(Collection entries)
◆ ◆ ◆ ◆
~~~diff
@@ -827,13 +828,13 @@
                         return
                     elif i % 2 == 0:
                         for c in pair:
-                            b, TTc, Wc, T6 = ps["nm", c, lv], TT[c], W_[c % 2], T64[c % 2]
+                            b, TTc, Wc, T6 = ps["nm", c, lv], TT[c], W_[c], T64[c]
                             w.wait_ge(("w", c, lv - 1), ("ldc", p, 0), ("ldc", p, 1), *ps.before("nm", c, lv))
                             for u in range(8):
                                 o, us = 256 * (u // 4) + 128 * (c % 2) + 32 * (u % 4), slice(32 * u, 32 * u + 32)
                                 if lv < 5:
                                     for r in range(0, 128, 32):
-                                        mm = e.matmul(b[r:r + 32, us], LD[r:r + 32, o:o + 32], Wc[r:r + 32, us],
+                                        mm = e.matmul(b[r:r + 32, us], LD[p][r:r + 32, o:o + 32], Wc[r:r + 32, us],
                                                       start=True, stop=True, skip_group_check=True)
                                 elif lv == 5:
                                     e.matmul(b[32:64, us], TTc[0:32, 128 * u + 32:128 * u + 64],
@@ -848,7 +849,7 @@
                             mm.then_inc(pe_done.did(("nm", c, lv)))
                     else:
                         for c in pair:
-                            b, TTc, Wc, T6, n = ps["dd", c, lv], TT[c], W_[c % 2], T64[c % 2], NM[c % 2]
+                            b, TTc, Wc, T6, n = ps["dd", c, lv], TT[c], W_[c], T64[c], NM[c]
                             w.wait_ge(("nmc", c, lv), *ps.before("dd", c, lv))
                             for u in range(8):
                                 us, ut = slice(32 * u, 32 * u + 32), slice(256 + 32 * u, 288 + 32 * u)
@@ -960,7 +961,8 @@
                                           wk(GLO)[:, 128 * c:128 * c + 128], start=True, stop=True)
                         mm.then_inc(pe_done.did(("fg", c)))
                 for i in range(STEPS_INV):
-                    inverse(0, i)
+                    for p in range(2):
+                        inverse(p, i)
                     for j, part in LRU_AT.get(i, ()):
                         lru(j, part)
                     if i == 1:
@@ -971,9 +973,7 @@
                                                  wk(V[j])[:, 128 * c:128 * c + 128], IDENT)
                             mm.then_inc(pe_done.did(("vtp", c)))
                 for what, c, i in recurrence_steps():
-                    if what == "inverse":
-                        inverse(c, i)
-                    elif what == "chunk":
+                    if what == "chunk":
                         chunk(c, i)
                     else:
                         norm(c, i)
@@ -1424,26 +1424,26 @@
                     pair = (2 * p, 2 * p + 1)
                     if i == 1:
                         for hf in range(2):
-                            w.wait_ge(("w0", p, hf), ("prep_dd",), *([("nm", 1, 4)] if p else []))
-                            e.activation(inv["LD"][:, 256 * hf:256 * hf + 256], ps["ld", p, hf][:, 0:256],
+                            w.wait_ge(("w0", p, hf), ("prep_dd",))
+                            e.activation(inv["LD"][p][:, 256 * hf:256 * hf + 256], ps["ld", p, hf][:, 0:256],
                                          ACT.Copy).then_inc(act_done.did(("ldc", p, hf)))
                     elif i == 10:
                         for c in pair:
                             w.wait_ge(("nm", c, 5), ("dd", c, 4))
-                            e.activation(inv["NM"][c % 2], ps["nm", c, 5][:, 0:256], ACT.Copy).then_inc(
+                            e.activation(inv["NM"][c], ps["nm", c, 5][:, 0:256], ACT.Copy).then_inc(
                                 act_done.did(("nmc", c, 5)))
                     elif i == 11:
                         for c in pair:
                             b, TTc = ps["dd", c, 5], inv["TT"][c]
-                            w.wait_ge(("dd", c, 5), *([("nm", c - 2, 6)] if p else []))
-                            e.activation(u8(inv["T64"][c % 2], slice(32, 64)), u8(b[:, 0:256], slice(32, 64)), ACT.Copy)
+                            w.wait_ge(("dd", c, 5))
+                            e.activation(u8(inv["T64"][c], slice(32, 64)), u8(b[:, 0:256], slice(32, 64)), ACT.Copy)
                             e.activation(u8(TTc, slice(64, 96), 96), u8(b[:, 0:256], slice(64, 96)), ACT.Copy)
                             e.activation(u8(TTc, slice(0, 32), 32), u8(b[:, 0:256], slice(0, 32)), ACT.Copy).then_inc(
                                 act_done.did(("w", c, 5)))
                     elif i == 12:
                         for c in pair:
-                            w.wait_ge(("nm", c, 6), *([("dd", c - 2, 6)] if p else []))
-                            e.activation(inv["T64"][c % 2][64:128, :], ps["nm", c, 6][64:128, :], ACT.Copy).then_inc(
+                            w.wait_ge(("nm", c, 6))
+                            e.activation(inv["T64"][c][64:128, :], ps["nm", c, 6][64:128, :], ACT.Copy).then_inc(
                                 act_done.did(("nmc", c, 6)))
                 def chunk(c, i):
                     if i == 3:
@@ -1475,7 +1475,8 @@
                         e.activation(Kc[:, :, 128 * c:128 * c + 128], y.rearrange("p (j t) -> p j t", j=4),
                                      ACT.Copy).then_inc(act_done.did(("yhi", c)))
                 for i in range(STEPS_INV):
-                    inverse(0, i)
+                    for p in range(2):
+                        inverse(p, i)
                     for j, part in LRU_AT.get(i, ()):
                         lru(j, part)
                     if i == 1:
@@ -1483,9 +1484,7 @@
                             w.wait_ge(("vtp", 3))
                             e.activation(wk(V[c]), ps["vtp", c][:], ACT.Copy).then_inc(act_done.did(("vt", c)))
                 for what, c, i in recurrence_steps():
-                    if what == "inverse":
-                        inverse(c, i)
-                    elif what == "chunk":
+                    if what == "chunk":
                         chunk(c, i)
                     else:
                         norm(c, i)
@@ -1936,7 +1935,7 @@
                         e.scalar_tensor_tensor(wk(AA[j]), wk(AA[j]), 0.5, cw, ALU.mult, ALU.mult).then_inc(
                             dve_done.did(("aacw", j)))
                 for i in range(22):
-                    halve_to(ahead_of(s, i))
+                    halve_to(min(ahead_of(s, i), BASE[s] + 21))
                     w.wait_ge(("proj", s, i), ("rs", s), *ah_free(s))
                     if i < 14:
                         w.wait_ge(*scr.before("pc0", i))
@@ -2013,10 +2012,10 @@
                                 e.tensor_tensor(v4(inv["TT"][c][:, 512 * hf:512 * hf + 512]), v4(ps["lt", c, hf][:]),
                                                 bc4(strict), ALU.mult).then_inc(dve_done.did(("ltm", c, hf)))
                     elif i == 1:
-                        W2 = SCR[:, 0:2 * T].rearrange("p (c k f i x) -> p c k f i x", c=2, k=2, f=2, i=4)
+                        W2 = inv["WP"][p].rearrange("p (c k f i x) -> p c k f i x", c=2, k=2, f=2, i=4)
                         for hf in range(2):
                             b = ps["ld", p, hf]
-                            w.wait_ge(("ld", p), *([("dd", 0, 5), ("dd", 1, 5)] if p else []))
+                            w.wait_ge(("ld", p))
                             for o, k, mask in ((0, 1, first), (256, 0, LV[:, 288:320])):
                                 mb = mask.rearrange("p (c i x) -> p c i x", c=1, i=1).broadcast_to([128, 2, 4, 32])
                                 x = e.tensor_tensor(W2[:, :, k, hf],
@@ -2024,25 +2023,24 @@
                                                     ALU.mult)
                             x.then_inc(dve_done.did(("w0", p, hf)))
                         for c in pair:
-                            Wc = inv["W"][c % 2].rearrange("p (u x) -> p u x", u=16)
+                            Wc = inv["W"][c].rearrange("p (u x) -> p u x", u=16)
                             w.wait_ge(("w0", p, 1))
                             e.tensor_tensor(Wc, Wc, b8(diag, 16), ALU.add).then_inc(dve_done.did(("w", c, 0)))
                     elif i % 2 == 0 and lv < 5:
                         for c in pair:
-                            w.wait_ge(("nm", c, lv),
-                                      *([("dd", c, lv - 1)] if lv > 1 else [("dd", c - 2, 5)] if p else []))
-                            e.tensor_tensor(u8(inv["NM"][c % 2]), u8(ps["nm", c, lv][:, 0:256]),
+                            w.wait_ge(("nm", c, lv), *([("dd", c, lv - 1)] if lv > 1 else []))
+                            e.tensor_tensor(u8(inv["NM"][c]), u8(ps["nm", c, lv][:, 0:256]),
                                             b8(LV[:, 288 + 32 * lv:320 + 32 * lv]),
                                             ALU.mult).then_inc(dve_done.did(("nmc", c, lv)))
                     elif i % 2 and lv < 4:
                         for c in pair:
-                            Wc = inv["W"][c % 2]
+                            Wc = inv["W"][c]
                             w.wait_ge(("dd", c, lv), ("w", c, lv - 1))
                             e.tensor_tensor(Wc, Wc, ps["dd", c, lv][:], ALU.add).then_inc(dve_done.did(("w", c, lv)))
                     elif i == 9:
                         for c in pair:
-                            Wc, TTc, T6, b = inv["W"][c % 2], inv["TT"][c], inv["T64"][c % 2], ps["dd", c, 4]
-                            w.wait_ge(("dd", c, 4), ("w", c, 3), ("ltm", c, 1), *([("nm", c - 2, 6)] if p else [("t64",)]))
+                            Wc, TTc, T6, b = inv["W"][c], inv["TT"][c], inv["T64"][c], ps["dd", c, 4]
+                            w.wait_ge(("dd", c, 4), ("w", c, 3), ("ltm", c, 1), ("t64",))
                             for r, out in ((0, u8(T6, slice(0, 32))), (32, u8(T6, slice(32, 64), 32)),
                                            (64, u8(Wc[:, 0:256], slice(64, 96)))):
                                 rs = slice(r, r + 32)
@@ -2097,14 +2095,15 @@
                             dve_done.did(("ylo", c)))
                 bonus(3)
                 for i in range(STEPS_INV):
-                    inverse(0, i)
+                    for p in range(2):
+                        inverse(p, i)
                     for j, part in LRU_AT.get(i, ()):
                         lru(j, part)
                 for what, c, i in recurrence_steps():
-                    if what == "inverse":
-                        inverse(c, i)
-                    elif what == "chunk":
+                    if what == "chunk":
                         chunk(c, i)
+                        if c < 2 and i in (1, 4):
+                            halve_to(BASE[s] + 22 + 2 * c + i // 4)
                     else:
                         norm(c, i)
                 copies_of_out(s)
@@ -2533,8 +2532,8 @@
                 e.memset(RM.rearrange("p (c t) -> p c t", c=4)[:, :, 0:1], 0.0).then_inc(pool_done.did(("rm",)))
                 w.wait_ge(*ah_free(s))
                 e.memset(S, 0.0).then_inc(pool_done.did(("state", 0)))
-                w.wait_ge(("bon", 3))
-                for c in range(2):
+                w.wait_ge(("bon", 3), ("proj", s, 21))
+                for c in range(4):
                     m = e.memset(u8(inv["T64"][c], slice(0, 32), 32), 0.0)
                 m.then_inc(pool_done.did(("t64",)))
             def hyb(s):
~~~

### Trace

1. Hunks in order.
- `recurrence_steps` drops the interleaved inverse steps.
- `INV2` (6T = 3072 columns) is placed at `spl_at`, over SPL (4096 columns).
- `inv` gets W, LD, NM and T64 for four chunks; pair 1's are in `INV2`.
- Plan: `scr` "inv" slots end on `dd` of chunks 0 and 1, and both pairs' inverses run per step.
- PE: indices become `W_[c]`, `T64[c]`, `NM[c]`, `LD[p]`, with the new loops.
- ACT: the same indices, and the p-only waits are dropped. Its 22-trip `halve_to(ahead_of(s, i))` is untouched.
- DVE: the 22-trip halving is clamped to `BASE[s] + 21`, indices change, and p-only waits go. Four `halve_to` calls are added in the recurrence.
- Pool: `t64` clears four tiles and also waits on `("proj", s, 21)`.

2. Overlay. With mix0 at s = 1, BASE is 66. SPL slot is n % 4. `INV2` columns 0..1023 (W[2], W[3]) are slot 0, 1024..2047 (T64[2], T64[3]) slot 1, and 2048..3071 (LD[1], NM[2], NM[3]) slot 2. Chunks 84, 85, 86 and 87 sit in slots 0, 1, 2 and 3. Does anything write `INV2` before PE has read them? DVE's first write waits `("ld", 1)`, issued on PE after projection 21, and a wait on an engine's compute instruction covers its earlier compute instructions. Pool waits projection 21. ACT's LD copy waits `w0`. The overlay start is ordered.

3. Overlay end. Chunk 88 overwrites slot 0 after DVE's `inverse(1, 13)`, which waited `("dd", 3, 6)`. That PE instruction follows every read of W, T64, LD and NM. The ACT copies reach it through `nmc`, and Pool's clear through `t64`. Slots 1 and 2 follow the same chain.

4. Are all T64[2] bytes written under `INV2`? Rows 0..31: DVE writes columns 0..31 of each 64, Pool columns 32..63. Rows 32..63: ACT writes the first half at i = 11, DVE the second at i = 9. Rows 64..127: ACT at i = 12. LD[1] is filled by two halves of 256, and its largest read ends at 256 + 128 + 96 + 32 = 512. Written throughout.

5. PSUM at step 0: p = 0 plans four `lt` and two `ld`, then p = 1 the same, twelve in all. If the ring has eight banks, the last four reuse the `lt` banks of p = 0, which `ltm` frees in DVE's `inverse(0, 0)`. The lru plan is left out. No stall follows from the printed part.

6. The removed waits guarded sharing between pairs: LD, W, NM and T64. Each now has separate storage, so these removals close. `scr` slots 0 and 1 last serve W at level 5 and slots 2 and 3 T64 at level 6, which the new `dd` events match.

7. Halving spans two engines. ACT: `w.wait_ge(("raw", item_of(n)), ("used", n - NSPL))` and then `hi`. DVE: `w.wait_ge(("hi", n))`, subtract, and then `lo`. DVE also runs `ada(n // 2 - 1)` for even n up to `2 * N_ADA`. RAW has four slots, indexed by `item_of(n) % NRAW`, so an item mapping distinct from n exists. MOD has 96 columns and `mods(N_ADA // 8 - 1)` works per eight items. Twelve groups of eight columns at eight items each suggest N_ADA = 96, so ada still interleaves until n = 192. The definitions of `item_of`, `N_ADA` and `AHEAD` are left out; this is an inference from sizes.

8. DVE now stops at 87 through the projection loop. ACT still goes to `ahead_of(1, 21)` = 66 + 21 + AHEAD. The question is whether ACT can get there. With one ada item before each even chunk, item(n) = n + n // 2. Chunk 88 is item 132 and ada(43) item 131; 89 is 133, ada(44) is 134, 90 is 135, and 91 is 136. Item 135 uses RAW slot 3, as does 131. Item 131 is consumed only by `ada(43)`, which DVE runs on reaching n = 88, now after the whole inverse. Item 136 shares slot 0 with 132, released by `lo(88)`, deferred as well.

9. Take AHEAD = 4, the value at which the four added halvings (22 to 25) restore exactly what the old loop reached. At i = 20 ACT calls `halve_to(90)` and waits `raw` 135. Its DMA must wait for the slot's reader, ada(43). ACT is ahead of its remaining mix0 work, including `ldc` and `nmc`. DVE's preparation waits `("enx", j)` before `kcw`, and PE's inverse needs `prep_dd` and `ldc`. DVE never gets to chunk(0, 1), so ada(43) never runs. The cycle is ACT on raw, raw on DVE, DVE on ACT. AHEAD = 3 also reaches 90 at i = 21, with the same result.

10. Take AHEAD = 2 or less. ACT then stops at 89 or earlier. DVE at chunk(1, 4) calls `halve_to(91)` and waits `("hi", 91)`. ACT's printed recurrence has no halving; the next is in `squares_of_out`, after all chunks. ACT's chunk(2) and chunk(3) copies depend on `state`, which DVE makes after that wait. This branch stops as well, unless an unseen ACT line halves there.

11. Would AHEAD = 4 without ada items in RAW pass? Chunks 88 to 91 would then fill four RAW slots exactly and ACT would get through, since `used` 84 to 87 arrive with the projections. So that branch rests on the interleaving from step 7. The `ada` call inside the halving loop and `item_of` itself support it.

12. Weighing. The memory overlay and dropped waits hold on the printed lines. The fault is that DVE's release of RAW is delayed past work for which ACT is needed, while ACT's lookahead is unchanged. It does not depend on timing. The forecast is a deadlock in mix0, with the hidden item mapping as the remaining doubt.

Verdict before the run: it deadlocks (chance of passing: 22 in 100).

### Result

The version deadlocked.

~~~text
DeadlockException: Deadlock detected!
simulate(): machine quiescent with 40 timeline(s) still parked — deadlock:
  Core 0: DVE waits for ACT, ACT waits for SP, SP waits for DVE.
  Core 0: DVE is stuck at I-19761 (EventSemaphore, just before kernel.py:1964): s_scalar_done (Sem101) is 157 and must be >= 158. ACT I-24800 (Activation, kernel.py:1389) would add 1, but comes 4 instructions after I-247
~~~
◆ ◆ ◆ ◆
▶ **Exercise prompt**: The number alone is the answer: work out how many lines in the data contain "indices".

▶ **Solved problem**: 3